• _TASK INPUT_

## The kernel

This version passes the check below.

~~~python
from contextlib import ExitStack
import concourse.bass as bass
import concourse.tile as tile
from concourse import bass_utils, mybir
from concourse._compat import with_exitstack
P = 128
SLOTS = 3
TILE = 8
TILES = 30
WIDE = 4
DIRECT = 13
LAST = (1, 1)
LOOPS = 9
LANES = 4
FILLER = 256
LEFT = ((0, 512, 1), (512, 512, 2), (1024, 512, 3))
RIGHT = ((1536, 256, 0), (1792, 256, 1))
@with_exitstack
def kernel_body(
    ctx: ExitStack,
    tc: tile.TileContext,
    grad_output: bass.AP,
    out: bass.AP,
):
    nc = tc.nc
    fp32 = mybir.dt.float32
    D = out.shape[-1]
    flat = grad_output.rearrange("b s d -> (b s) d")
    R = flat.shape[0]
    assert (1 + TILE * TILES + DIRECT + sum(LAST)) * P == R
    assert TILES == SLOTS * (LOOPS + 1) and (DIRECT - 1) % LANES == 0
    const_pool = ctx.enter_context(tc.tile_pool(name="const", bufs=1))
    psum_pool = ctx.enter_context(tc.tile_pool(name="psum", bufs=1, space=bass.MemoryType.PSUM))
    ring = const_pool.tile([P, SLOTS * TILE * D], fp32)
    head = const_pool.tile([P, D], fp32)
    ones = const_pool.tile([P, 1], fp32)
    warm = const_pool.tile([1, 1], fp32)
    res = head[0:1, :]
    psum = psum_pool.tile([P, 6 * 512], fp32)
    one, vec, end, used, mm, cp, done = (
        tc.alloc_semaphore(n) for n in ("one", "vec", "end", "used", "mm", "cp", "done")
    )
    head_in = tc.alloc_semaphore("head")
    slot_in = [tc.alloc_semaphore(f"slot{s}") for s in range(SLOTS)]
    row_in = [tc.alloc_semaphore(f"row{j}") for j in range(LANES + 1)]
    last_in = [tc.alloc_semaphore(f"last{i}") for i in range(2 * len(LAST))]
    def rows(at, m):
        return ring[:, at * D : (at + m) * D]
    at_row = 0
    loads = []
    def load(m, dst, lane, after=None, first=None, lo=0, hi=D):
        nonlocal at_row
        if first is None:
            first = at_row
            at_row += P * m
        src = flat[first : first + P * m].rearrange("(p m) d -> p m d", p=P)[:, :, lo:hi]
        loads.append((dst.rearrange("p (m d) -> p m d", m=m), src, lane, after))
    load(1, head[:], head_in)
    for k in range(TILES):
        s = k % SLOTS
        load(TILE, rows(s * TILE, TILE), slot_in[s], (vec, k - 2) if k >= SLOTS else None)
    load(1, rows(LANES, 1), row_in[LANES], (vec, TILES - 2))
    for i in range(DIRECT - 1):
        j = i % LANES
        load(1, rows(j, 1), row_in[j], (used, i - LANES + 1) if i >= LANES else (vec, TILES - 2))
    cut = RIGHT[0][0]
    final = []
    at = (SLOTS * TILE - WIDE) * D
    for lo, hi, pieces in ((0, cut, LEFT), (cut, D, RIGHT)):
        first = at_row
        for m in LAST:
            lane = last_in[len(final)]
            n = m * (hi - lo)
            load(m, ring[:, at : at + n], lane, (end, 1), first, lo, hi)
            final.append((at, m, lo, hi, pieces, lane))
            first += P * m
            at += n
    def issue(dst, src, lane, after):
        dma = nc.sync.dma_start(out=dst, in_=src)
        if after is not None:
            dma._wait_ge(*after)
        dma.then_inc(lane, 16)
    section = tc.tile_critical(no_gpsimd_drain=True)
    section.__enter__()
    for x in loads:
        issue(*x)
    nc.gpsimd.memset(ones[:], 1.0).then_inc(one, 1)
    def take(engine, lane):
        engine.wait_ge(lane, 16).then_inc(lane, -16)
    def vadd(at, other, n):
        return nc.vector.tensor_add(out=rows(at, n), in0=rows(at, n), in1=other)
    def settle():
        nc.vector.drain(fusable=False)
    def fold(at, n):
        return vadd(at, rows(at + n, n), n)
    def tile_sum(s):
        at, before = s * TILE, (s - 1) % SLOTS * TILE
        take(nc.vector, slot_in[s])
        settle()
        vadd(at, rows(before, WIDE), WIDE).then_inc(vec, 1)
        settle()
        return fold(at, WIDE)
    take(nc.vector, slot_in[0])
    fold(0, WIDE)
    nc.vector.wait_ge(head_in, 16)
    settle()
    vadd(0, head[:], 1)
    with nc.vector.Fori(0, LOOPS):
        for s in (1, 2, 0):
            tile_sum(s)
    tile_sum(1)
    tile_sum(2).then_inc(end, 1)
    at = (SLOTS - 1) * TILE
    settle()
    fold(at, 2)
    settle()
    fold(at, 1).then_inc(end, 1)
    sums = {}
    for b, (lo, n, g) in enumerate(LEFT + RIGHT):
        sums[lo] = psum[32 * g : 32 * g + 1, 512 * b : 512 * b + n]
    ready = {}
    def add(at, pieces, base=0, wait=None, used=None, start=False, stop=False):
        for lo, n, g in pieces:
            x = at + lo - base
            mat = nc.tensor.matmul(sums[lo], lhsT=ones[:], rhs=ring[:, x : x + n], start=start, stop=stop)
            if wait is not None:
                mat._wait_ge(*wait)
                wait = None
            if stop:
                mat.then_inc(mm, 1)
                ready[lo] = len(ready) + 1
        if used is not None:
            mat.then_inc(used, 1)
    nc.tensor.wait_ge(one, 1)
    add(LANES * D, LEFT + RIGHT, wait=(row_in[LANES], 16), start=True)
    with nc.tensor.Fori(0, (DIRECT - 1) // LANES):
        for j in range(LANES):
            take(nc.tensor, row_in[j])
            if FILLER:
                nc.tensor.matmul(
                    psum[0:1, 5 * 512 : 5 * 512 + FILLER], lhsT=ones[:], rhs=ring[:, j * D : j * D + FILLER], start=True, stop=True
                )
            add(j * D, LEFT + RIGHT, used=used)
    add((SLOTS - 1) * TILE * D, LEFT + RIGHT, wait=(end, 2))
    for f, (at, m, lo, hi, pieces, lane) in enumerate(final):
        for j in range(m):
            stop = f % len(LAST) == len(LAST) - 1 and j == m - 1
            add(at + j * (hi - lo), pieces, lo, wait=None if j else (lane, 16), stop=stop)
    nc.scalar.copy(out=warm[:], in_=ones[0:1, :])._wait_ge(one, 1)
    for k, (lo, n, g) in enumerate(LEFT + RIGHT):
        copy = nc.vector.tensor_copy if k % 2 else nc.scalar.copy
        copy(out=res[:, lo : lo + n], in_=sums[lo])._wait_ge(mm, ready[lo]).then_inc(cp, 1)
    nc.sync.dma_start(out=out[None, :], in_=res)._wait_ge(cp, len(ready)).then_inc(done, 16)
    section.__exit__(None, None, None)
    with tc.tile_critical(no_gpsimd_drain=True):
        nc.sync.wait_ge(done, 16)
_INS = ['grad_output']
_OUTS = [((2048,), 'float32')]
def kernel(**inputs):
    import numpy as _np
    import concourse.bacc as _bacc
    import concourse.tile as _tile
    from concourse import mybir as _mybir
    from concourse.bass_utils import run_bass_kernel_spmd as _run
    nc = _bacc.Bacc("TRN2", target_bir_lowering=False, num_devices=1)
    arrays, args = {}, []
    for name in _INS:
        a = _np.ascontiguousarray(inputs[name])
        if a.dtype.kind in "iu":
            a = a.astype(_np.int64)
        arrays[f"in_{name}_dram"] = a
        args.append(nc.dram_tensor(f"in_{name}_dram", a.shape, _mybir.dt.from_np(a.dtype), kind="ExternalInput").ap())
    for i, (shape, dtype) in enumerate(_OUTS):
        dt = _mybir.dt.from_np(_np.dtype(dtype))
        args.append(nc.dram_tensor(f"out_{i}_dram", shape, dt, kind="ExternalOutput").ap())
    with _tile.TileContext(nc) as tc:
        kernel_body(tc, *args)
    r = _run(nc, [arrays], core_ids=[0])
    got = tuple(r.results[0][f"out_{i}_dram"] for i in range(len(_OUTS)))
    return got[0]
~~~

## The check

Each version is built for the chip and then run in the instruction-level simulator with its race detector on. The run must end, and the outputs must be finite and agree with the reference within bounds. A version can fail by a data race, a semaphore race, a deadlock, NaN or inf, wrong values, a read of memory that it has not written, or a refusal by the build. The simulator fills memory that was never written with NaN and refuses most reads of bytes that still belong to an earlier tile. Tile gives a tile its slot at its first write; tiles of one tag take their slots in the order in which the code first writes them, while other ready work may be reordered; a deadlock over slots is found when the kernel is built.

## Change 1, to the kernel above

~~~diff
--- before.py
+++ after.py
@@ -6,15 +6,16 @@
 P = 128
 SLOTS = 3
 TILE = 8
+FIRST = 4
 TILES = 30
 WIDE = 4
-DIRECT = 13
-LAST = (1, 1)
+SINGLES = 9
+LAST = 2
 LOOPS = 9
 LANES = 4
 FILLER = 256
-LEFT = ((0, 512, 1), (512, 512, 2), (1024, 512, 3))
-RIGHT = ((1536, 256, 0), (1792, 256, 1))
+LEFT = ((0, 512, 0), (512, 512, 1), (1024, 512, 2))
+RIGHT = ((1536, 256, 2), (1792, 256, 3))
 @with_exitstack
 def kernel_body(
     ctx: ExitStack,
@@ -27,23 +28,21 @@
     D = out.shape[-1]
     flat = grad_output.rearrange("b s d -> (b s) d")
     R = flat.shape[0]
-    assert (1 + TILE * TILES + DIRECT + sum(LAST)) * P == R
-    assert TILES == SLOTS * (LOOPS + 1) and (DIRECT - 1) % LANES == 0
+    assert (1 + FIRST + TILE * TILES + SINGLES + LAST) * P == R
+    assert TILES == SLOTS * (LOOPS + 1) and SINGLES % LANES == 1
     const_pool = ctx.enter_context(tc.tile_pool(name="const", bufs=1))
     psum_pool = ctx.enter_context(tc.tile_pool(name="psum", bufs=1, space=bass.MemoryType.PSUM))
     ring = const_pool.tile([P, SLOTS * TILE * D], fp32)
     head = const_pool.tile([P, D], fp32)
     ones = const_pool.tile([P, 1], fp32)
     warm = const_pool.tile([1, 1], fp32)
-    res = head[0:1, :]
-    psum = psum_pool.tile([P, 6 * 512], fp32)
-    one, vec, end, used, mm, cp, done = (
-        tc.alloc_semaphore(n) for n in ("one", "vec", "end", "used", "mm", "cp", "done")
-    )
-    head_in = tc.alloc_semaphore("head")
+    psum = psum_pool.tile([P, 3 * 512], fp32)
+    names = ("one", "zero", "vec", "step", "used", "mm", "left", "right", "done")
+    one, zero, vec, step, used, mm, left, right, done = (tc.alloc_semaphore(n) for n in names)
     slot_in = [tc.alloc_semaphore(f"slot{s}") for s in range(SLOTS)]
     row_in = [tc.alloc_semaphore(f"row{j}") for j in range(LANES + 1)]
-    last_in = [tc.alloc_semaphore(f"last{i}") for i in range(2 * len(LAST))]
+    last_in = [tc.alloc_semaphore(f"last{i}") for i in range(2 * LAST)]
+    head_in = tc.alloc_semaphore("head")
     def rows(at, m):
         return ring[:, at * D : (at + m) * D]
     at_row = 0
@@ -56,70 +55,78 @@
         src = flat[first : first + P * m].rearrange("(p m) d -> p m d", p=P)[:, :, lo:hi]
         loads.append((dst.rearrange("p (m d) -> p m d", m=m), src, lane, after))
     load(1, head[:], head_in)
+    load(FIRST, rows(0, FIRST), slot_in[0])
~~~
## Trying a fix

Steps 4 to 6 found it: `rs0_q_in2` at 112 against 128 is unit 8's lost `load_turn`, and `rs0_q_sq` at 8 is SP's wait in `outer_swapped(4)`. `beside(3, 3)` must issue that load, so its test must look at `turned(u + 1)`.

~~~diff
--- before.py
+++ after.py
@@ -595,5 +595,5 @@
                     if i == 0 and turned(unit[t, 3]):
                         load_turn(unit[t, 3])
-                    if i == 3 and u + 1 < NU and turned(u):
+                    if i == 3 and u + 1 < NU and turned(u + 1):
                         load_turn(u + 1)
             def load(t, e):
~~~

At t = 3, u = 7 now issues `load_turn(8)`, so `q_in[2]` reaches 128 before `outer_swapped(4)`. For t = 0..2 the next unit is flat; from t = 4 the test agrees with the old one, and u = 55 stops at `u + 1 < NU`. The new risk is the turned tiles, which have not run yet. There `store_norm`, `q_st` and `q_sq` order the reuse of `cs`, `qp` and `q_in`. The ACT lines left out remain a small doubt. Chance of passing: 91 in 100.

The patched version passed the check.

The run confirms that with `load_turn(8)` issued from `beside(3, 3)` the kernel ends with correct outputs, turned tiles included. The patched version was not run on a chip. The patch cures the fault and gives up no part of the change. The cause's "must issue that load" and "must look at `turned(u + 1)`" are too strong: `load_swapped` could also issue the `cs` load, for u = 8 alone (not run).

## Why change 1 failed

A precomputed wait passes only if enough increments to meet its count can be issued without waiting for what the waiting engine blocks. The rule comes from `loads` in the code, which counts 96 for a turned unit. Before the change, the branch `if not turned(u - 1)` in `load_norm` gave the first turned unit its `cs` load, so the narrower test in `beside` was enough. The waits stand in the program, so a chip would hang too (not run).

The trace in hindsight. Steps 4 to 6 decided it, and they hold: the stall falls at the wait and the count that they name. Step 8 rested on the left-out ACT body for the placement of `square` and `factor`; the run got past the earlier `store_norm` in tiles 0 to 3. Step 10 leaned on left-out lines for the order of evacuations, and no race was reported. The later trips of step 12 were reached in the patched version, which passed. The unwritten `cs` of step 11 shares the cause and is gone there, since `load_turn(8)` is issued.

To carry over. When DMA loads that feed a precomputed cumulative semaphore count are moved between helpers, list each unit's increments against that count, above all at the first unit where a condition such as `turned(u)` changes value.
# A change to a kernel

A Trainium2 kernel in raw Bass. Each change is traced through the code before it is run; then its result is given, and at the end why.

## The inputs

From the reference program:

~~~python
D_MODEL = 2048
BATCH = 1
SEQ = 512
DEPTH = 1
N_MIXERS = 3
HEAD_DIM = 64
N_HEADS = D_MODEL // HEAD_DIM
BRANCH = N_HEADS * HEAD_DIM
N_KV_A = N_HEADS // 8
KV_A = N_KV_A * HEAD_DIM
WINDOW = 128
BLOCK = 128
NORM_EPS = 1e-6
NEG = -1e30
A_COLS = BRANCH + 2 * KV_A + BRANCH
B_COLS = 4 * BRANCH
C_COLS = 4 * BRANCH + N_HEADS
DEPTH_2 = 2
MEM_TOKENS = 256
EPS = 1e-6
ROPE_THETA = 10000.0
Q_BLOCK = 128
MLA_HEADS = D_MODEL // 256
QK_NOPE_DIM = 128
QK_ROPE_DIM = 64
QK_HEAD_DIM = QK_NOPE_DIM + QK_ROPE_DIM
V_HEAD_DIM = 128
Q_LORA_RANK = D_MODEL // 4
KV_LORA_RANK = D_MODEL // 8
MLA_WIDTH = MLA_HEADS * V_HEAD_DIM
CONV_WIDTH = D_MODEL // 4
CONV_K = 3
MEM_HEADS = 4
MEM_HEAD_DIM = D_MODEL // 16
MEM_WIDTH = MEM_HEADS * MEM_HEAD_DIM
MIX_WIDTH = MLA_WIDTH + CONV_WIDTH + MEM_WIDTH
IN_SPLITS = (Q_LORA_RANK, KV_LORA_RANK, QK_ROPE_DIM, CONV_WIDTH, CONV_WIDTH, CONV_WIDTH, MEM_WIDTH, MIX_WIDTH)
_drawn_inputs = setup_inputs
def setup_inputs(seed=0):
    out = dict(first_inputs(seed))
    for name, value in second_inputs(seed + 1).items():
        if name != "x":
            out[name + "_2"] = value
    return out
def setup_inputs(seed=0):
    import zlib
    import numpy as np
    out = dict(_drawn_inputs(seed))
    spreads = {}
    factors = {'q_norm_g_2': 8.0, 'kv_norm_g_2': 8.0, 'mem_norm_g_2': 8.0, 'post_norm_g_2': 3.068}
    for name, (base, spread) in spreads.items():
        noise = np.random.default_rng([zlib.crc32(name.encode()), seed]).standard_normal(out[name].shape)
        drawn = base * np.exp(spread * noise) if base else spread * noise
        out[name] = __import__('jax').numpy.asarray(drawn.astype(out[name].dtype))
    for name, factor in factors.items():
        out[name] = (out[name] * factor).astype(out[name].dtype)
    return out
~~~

• _TASK INSTRUCTIONS_
Only the lines above starting with the one with "j = i % LANES" and going through the one with "n = m * (hi - lo)" are to be copied, word for word and with both ends kept.

• _ANSWER TO THE PROBLEM_
        j = i % LANES
        load(1, rows(j, 1), row_in[j], (used, i - LANES + 1) if i >= LANES else (vec, TILES - 2))
    cut = RIGHT[0][0]
    final = []
    at = (SLOTS * TILE - WIDE) * D
    for lo, hi, pieces in ((0, cut, LEFT), (cut, D, RIGHT)):
        first = at_row
        for m in LAST:
            lane = last_in[len(final)]
            n = m * (hi - lo)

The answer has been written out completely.